- Action item
Please count the lines of the data that contain "einsum" and state only the total.

[Extracted data entries]
▼

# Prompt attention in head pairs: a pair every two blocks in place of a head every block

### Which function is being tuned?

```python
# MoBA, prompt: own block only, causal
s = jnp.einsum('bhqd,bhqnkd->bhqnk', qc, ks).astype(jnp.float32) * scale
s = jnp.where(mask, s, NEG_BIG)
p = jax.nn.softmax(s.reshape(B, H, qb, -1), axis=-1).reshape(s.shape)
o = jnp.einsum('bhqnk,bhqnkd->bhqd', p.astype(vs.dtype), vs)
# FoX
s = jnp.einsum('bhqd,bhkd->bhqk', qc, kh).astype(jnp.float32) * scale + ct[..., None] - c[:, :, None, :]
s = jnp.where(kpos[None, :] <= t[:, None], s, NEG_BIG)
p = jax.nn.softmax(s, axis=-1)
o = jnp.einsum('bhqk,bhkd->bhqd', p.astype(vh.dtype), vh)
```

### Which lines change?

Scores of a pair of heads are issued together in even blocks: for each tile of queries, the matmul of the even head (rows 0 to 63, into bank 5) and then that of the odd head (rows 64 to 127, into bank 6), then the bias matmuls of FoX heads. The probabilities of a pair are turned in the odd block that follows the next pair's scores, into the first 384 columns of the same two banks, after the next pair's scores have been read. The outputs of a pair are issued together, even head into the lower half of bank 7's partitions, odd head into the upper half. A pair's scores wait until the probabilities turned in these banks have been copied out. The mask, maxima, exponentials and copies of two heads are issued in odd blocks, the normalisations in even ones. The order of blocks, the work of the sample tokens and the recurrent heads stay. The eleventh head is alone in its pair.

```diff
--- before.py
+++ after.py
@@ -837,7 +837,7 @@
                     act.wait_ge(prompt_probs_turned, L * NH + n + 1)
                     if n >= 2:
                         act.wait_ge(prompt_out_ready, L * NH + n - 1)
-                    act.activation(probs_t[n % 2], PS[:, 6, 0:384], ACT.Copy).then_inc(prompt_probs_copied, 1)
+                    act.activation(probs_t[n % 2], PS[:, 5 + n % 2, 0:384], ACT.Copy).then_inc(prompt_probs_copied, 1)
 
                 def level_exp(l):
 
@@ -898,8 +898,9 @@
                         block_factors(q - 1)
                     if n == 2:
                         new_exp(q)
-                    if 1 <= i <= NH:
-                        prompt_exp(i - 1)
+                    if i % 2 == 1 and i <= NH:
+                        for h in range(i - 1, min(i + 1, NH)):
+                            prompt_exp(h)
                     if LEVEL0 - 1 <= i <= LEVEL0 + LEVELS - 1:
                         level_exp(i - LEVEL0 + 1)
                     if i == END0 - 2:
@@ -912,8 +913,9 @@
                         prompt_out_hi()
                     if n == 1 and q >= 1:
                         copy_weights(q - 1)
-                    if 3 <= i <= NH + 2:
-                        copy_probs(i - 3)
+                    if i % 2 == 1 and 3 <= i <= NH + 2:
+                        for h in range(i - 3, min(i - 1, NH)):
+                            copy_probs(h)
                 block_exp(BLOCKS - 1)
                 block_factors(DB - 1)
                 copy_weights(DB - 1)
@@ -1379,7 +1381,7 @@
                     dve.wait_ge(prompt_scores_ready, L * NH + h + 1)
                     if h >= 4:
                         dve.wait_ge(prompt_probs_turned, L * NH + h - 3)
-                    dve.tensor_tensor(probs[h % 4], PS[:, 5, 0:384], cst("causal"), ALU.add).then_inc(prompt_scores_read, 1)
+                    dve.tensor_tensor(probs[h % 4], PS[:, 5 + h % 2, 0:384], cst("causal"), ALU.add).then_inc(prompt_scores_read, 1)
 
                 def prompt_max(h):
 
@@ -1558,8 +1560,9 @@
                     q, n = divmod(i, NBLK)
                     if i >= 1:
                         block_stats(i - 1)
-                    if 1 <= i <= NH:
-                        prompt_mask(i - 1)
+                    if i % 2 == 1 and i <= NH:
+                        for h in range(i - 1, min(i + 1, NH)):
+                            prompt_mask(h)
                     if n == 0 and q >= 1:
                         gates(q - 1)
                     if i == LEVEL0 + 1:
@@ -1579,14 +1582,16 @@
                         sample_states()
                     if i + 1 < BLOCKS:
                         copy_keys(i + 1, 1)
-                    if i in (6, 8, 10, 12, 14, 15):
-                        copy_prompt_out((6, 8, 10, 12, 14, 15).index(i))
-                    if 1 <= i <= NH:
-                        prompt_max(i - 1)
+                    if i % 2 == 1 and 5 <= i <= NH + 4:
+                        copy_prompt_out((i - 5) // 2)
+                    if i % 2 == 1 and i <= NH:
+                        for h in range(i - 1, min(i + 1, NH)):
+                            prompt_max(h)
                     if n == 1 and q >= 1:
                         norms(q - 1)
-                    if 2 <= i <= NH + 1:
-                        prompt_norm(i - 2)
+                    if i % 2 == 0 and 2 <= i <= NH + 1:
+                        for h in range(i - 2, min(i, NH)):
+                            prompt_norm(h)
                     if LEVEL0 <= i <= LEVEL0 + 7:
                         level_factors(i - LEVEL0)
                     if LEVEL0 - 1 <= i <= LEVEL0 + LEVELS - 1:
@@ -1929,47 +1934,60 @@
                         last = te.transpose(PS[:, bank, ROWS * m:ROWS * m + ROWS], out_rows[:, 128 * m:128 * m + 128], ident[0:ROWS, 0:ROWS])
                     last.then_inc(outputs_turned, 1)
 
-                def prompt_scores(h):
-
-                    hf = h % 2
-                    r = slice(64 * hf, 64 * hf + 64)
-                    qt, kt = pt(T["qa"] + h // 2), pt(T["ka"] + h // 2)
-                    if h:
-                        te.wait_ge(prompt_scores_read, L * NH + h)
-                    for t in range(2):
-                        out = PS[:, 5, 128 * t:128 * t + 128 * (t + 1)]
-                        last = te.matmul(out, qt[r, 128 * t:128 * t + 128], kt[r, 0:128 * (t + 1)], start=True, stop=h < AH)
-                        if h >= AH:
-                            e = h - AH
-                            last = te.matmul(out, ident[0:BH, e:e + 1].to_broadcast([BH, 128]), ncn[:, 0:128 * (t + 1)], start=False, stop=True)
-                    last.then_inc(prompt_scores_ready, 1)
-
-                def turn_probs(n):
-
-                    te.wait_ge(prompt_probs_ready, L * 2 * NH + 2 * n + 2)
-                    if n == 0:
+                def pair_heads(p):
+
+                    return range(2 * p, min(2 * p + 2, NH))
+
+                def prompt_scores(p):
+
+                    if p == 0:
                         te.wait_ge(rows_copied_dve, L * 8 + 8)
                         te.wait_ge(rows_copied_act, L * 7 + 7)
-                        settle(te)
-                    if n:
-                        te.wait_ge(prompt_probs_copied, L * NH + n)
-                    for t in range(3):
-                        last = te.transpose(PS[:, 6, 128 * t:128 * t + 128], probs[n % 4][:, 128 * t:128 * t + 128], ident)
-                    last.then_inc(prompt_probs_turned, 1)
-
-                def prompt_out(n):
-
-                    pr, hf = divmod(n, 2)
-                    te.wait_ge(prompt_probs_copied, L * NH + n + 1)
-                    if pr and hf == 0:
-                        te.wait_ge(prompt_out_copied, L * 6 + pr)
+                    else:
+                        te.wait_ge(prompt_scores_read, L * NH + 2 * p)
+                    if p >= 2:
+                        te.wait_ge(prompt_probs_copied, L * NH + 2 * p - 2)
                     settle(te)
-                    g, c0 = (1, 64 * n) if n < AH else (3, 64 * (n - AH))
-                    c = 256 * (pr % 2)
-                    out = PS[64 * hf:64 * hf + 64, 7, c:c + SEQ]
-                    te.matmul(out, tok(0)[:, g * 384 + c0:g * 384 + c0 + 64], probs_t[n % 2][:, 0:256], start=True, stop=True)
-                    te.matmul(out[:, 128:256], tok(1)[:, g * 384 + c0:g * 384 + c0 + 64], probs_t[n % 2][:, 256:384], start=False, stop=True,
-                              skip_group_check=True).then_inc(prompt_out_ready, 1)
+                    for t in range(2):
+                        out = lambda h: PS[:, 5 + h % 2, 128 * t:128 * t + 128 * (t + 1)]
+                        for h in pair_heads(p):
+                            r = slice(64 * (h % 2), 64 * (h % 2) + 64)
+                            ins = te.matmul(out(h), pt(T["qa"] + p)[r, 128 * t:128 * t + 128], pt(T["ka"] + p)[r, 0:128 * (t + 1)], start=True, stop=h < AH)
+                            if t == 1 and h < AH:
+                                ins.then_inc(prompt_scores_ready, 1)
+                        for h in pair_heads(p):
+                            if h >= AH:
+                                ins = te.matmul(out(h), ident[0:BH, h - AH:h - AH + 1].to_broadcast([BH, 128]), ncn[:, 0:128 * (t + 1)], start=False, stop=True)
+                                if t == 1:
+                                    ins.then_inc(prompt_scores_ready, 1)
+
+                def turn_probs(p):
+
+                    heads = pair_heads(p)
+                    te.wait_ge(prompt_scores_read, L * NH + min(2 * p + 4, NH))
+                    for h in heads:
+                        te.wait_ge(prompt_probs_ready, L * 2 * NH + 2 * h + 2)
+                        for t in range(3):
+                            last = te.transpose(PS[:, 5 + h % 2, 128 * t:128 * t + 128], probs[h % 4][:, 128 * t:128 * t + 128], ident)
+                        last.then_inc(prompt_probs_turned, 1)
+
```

▲

- Task response
4